▶ [AIM OF THE TASK] In the material below, identify each line bearing the word "uses". Reproduce those lines.

▶ [MATERIAL FOR THIS EXERCISE]
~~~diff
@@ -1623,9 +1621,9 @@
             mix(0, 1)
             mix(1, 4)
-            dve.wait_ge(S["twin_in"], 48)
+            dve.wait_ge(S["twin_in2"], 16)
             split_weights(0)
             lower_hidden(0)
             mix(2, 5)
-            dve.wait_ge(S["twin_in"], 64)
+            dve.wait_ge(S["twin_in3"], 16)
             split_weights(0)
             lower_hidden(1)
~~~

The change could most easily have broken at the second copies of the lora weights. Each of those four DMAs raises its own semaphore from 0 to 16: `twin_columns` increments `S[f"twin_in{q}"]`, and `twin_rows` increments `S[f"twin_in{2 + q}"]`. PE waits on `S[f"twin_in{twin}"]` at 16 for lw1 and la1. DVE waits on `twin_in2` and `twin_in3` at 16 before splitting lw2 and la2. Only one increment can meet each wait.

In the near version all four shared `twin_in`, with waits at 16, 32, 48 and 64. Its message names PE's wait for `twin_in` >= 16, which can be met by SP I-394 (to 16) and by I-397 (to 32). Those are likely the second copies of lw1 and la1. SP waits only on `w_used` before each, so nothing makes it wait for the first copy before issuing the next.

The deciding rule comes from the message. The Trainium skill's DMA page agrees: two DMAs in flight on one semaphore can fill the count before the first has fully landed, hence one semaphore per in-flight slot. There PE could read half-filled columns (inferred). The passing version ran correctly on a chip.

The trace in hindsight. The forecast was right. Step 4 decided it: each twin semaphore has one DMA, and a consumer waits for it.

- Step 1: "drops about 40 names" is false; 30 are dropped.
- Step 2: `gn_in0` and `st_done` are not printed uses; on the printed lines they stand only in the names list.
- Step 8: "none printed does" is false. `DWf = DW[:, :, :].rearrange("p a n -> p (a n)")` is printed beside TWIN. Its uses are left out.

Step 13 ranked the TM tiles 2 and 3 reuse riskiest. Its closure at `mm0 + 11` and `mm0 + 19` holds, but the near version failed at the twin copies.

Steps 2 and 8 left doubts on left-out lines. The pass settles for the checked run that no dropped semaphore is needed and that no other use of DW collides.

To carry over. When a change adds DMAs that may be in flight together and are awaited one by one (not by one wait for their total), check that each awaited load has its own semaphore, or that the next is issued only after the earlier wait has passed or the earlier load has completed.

▶ [RESULT OF THE EXERCISE]
- Step 2: `gn_in0` and `st_done` are not printed uses; on the printed lines they stand only in the names list.
- Step 8: "none printed does" is false. `DWf = DW[:, :, :].rearrange("p a n -> p (a n)")` is printed beside TWIN. Its uses are left out.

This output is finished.